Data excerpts
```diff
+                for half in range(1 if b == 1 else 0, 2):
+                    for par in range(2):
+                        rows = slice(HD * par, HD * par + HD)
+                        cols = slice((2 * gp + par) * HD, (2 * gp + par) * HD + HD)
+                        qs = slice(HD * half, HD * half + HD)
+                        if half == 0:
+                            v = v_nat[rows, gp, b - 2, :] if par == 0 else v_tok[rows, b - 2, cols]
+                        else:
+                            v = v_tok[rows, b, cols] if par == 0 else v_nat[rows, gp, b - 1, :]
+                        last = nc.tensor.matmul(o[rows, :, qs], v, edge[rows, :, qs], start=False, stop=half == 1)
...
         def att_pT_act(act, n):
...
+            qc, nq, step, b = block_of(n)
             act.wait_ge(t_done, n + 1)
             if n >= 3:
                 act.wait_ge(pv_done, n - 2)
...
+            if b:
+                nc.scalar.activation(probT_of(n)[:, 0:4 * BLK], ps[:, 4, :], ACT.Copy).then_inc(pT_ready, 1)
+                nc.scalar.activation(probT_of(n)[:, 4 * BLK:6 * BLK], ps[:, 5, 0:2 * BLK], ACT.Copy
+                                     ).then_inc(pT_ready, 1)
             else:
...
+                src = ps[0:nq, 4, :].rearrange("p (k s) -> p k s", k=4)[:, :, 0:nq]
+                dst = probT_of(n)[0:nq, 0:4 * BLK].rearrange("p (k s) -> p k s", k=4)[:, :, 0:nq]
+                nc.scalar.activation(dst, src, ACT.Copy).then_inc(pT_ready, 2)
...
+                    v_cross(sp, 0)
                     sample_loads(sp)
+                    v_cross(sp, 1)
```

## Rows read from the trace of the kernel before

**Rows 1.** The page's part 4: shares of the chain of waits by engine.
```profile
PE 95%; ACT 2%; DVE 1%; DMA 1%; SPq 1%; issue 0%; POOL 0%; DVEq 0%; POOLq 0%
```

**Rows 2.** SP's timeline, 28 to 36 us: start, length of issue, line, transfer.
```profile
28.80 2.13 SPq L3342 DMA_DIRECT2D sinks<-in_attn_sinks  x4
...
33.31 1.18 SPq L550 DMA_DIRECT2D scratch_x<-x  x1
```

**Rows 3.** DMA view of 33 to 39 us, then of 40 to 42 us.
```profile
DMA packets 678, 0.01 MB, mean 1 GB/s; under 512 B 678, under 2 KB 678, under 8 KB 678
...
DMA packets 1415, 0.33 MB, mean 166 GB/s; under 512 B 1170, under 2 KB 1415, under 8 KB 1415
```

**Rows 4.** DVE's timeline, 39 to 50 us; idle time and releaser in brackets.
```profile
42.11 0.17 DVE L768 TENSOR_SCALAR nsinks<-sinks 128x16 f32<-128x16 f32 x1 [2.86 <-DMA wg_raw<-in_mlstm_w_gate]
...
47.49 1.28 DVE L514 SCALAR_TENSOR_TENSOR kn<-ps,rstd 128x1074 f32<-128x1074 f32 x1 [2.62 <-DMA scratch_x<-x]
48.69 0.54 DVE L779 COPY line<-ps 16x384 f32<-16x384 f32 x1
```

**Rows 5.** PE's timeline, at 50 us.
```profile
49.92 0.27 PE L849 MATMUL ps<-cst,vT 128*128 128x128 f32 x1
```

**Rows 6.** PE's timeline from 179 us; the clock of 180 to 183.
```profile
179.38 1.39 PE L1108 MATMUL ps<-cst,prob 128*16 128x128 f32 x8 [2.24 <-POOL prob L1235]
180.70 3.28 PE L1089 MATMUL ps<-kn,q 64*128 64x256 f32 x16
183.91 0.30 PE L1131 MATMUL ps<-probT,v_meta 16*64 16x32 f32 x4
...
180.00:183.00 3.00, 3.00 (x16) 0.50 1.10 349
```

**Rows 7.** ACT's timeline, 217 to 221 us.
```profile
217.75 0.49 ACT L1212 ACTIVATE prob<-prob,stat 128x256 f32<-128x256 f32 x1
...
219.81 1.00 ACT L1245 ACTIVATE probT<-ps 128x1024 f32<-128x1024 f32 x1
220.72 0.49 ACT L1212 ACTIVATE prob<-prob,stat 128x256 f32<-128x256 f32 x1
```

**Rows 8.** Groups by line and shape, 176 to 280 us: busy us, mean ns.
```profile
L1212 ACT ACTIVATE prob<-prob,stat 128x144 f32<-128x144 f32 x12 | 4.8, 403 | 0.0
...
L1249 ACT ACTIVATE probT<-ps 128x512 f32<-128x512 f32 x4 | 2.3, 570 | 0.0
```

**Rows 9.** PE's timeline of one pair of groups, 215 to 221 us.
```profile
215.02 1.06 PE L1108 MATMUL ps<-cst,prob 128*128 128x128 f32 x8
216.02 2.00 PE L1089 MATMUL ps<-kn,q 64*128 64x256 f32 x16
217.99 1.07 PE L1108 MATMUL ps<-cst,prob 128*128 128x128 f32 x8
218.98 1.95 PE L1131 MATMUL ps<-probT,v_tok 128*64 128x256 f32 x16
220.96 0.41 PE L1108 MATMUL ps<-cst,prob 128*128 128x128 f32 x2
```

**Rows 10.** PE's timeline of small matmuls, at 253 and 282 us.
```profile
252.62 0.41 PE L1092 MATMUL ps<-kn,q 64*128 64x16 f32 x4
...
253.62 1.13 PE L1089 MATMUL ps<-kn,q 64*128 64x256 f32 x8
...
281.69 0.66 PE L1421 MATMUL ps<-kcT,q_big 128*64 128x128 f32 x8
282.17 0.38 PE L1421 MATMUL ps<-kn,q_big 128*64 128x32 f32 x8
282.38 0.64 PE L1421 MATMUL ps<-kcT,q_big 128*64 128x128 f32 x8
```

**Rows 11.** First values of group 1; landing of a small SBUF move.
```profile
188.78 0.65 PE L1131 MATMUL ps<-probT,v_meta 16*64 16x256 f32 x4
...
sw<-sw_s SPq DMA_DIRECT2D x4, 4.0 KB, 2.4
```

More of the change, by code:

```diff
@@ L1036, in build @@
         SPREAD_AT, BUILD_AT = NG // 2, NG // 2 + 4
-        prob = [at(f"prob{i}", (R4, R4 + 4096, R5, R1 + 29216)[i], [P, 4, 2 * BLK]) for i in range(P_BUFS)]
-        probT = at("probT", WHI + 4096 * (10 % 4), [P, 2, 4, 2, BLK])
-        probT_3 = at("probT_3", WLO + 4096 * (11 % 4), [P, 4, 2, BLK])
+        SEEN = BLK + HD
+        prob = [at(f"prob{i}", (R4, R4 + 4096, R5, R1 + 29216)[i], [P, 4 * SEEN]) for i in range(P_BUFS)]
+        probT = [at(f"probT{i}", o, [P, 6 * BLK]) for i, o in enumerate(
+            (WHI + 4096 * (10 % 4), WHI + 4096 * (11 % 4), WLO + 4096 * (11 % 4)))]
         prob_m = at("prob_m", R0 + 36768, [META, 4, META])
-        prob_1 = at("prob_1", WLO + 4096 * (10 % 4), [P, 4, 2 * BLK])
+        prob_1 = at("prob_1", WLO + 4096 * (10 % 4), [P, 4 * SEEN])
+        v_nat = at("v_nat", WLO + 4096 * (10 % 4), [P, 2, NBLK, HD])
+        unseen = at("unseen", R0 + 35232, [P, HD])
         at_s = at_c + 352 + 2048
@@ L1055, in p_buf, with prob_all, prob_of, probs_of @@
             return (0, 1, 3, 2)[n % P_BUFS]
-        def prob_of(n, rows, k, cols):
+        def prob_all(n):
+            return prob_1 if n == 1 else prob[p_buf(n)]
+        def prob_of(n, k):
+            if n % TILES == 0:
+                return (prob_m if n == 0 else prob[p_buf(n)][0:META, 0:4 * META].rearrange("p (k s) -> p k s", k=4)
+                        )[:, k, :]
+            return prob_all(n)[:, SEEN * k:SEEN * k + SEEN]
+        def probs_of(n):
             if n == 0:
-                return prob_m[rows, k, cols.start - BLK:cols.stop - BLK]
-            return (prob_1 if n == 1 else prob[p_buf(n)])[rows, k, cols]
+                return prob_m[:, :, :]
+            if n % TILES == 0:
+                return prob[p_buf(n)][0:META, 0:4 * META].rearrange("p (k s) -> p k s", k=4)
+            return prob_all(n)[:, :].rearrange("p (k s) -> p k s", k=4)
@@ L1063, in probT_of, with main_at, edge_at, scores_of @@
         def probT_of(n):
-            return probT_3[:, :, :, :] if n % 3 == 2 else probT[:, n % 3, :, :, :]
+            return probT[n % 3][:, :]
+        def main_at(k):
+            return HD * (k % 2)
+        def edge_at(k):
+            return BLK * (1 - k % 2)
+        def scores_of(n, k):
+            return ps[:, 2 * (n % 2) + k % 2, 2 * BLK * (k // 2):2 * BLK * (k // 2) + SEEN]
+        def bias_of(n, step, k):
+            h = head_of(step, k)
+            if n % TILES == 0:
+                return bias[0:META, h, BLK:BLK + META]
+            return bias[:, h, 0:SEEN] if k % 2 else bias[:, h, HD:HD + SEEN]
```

...

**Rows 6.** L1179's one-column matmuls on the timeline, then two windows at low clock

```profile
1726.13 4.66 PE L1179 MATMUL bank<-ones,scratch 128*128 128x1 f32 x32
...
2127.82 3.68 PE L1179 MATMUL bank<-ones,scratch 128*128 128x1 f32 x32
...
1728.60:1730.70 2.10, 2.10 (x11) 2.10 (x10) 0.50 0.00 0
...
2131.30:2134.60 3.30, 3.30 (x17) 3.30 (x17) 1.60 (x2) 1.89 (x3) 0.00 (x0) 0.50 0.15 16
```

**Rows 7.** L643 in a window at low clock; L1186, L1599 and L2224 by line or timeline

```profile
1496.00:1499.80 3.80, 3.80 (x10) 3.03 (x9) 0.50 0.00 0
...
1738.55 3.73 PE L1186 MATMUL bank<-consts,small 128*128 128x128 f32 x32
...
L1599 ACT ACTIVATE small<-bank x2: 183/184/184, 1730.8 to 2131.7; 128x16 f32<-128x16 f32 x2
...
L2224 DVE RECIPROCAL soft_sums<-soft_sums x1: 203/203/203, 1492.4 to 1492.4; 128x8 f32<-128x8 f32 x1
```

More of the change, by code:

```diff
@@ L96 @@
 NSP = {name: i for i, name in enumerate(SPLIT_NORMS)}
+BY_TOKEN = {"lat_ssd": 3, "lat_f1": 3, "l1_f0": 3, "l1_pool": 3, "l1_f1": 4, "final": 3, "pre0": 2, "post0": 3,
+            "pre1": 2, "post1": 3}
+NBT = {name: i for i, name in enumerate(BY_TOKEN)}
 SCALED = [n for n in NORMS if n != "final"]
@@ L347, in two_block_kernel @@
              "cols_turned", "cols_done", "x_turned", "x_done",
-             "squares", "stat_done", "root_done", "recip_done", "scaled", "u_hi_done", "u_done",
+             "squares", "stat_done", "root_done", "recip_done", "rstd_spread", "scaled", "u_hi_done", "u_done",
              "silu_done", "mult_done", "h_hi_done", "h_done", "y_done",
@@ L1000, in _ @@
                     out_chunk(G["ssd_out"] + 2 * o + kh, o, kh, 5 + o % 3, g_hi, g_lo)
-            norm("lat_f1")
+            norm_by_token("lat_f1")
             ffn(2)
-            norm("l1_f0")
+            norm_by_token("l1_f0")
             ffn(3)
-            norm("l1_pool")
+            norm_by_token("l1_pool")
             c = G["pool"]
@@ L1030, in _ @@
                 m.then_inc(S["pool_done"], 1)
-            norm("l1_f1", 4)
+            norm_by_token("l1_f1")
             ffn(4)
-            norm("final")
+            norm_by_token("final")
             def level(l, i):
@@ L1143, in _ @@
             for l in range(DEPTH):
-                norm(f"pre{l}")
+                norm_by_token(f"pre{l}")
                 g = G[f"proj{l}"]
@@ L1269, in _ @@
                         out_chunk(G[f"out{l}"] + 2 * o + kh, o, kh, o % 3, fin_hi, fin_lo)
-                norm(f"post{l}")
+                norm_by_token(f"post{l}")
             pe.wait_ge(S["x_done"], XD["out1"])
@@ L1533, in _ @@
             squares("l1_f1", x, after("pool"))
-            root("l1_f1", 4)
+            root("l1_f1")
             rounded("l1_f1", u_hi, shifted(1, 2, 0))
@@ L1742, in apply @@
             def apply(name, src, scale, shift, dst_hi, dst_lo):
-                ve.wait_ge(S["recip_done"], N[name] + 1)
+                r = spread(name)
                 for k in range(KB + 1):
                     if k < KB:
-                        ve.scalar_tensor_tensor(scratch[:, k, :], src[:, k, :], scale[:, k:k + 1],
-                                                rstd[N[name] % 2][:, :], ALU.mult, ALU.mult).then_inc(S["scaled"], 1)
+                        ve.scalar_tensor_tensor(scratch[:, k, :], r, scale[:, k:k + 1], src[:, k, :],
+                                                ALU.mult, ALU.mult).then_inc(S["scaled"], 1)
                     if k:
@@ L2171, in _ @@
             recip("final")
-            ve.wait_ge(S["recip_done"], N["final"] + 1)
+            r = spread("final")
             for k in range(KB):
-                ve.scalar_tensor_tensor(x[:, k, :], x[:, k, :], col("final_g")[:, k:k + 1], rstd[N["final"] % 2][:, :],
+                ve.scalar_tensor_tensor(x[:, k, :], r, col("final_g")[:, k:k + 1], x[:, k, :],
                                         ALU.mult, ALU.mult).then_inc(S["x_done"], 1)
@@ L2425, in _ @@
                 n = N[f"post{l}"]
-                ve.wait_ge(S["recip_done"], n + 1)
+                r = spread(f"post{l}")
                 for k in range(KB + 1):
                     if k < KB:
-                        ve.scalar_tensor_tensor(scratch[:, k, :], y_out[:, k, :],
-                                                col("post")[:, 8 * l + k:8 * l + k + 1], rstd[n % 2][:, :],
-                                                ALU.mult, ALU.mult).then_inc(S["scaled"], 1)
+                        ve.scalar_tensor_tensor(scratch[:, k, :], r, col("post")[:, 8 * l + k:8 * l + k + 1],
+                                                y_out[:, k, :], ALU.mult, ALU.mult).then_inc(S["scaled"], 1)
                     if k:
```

TASK PROMPT ::
Reproduce every line above containing "with".

TASK ANSWER ::
@@ L1055, in p_buf, with prob_all, prob_of, probs_of @@
@@ L1063, in probT_of, with main_at, edge_at, scores_of @@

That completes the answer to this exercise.